ENTRIES SUPPLIED>
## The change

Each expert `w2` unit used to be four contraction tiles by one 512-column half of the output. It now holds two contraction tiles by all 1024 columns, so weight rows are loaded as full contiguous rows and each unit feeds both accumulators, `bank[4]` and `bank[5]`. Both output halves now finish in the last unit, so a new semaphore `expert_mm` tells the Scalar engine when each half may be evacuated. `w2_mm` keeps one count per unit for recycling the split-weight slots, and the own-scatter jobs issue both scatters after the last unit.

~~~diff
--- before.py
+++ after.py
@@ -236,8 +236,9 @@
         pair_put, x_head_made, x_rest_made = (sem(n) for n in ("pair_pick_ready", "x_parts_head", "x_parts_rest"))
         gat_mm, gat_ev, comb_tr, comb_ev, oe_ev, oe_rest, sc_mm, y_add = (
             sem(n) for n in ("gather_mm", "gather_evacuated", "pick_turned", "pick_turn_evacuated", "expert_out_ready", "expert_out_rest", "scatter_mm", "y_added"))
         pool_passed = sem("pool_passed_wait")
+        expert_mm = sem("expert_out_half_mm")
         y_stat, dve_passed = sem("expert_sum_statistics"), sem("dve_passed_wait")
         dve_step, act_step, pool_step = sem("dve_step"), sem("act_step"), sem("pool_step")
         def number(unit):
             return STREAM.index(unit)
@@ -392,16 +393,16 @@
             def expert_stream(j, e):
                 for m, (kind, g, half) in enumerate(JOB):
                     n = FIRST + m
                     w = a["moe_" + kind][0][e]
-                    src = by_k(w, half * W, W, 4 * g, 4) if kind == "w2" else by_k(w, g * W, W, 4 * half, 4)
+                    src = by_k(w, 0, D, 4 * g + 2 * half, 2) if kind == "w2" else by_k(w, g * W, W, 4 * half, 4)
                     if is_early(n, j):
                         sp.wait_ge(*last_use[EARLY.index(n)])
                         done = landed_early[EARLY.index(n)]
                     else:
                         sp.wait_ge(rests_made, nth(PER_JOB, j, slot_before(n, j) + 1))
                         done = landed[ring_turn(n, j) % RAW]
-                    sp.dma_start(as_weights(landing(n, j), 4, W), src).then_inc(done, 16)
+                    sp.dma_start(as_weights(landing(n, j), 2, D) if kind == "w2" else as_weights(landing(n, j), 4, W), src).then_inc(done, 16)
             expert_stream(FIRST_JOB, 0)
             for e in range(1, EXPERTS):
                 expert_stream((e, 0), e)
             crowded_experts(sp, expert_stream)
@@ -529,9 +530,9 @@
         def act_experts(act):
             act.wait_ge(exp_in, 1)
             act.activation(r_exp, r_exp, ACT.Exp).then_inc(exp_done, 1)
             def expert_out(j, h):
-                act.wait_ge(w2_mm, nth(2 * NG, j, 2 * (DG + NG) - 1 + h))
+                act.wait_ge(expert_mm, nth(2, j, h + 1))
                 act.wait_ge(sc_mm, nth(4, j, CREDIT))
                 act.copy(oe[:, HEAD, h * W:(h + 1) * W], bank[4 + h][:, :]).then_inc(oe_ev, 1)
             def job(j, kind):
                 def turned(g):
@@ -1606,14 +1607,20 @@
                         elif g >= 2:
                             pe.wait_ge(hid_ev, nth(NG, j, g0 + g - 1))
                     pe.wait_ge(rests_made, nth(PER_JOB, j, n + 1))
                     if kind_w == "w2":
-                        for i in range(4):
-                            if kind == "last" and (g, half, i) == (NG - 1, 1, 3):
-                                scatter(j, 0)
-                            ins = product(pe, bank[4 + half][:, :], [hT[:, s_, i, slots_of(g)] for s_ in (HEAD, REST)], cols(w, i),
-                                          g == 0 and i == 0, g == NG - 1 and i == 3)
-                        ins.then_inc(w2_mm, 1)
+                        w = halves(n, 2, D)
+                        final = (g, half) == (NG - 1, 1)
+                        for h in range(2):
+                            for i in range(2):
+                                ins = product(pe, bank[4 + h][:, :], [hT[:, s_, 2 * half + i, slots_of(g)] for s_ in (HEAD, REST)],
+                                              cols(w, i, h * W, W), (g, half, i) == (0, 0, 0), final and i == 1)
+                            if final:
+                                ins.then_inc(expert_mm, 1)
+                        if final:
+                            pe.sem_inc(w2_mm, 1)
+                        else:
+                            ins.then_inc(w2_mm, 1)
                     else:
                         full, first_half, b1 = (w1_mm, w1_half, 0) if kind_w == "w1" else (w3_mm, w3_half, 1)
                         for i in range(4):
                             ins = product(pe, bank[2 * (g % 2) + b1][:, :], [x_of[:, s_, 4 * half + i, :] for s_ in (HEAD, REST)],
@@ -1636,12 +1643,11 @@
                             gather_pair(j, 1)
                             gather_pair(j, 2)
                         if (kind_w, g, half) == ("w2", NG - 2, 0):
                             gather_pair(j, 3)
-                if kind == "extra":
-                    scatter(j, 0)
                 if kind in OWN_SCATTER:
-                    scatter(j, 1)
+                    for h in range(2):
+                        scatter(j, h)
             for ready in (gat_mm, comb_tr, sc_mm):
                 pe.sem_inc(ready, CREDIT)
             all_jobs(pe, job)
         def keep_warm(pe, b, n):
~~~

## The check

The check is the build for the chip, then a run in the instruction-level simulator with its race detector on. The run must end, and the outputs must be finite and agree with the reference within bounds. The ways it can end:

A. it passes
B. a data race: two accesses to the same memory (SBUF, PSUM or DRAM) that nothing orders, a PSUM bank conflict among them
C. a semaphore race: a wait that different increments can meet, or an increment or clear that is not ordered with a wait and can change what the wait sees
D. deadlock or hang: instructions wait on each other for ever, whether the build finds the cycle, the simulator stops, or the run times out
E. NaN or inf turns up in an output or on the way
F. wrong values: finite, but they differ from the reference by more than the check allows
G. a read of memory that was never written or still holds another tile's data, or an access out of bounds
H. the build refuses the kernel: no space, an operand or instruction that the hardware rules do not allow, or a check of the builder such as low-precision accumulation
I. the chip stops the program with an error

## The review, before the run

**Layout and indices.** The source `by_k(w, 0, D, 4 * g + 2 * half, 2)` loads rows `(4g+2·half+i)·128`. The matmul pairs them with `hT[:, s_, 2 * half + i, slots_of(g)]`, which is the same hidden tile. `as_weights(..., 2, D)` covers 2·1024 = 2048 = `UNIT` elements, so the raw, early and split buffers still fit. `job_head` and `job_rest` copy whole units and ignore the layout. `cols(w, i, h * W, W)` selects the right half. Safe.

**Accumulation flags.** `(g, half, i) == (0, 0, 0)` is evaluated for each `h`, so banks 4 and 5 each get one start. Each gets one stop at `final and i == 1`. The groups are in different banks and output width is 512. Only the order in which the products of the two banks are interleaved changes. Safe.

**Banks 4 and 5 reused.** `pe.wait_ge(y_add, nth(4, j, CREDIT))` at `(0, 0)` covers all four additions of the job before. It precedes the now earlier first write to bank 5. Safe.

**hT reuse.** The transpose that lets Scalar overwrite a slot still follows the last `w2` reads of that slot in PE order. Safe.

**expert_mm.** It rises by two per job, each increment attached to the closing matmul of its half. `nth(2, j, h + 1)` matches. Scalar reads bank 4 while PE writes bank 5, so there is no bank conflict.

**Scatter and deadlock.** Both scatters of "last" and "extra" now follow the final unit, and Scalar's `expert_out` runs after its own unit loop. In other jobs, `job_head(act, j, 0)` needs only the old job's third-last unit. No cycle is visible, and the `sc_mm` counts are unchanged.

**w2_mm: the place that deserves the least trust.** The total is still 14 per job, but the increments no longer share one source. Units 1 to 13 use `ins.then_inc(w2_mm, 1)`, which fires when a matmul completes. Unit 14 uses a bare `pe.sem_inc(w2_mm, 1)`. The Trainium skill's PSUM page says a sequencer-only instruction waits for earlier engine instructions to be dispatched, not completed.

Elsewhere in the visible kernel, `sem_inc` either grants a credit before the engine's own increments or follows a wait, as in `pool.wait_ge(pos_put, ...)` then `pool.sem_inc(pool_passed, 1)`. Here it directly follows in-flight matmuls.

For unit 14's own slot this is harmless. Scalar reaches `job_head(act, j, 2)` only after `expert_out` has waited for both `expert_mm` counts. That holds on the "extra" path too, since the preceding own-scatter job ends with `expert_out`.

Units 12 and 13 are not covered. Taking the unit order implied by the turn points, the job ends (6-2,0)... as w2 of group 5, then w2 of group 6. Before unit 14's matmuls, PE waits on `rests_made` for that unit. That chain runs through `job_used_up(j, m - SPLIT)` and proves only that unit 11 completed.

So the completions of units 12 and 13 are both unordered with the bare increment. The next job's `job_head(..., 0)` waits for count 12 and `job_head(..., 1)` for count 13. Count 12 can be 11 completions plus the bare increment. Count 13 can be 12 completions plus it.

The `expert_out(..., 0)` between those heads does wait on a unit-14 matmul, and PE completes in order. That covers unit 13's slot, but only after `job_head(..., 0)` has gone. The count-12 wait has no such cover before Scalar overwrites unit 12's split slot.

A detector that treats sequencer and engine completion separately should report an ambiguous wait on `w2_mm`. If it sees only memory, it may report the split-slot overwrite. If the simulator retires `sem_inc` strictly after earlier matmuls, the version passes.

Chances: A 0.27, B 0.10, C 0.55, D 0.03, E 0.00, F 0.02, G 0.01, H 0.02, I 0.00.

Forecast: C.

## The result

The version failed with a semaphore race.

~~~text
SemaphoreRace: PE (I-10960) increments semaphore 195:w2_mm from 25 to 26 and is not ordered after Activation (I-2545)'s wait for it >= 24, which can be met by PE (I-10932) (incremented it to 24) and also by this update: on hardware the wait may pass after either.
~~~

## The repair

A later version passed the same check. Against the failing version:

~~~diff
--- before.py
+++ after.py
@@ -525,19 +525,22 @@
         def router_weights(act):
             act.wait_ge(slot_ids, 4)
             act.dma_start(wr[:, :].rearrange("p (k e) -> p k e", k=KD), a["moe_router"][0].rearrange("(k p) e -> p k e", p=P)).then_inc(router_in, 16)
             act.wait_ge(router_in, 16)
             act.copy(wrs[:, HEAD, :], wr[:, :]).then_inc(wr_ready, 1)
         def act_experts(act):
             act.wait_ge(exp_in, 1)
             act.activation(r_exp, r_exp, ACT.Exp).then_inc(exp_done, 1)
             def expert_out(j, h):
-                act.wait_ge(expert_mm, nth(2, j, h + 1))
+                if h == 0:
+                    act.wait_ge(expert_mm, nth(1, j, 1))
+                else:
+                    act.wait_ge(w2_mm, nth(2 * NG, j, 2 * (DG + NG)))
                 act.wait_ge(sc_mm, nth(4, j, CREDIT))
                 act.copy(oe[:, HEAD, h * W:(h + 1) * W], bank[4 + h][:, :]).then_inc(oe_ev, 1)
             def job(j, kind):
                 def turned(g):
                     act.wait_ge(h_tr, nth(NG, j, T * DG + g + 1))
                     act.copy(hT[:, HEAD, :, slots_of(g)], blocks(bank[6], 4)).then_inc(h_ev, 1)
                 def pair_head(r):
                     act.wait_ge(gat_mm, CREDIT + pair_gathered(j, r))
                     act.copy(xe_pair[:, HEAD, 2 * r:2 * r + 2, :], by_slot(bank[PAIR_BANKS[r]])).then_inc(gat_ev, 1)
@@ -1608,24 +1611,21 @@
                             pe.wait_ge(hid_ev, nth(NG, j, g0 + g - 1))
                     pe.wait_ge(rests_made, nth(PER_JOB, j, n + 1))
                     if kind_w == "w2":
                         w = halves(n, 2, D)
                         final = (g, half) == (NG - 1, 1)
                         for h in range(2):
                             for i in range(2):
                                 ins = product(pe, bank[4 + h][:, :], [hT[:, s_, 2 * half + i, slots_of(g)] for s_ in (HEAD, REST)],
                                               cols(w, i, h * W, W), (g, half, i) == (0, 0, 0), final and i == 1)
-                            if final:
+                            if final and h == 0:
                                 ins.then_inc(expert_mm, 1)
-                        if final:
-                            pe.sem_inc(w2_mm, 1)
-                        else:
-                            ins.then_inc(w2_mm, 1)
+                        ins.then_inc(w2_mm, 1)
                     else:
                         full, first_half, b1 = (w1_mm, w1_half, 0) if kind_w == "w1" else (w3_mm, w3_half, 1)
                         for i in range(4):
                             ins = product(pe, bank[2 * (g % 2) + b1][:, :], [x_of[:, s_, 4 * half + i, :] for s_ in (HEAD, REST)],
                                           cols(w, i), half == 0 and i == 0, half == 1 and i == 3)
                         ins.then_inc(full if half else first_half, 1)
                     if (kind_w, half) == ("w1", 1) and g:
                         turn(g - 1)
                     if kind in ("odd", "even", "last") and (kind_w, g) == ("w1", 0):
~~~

BRIEF>
Start at the first line of the material. Reproduce every line exactly, ending with the line that holds "gat_mm, gat_ev, comb_tr, comb_ev, oe_ev, oe_rest, sc_mm, y_add".

EXERCISE ANSWER>
## The change

Each expert `w2` unit used to be four contraction tiles by one 512-column half of the output. It now holds two contraction tiles by all 1024 columns, so weight rows are loaded as full contiguous rows and each unit feeds both accumulators, `bank[4]` and `bank[5]`. Both output halves now finish in the last unit, so a new semaphore `expert_mm` tells the Scalar engine when each half may be evacuated. `w2_mm` keeps one count per unit for recycling the split-weight slots, and the own-scatter jobs issue both scatters after the last unit.

~~~diff
--- before.py
+++ after.py
@@ -236,8 +236,9 @@
         pair_put, x_head_made, x_rest_made = (sem(n) for n in ("pair_pick_ready", "x_parts_head", "x_parts_rest"))
         gat_mm, gat_ev, comb_tr, comb_ev, oe_ev, oe_rest, sc_mm, y_add = (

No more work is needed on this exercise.